_Requirement:_ What you return should be the lines of the data containing "reciprocal", each in full.
Extracted material: Begin
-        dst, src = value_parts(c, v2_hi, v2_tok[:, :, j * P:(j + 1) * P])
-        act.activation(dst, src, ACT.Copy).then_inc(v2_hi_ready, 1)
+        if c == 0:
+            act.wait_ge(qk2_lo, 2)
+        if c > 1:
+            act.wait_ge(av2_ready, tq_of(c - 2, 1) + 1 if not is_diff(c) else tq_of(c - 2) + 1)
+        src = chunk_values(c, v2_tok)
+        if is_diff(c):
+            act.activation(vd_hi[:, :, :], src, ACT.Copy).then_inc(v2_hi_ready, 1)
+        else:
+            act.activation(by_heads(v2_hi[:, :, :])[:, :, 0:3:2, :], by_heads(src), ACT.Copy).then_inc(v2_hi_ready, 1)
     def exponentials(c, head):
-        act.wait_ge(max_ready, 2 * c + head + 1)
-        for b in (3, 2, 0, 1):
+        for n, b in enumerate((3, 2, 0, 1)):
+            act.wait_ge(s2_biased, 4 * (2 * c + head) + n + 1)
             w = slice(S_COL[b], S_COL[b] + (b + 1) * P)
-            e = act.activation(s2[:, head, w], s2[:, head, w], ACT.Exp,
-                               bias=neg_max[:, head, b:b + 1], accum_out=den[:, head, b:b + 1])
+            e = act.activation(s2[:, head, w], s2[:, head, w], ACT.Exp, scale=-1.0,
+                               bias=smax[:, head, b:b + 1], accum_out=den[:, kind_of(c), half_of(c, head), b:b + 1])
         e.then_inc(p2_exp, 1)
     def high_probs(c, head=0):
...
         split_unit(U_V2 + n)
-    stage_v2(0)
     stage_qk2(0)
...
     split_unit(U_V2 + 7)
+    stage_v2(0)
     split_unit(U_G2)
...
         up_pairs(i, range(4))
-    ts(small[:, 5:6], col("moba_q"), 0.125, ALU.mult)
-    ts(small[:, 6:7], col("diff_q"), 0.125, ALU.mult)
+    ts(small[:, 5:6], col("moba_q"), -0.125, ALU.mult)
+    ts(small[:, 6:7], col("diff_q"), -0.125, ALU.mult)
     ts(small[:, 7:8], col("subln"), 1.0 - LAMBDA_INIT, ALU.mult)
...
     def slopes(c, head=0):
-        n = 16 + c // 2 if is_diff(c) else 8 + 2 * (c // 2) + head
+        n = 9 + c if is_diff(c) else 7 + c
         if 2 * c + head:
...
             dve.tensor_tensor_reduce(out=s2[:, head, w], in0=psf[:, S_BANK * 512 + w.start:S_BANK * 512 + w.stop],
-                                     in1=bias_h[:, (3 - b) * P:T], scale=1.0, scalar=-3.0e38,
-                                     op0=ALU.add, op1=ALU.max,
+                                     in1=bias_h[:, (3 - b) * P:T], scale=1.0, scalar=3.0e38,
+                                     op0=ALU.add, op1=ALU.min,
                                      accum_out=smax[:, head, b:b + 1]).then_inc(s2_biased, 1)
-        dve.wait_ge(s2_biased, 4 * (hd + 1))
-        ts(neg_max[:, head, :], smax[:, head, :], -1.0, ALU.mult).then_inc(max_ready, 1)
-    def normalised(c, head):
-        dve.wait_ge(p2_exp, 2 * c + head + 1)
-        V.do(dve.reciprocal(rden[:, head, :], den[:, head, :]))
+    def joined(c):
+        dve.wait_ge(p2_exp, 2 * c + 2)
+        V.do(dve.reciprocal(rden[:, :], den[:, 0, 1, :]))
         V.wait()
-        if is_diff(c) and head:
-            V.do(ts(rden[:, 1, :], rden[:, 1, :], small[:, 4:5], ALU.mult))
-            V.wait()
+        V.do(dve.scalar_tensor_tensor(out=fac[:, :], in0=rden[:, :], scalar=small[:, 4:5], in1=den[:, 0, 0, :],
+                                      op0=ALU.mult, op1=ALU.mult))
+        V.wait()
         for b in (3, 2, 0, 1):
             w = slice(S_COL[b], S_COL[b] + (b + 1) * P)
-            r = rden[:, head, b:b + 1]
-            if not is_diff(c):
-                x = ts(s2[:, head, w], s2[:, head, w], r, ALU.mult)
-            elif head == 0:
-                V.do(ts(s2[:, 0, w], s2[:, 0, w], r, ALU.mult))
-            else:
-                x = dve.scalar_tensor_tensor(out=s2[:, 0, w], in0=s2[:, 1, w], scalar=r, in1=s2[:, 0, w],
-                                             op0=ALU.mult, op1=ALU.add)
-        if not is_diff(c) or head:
Extracted material: End
_Solution for this problem:_
-        V.do(dve.reciprocal(rden[:, head, :], den[:, head, :]))
+        V.do(dve.reciprocal(rden[:, :], den[:, 0, 1, :]))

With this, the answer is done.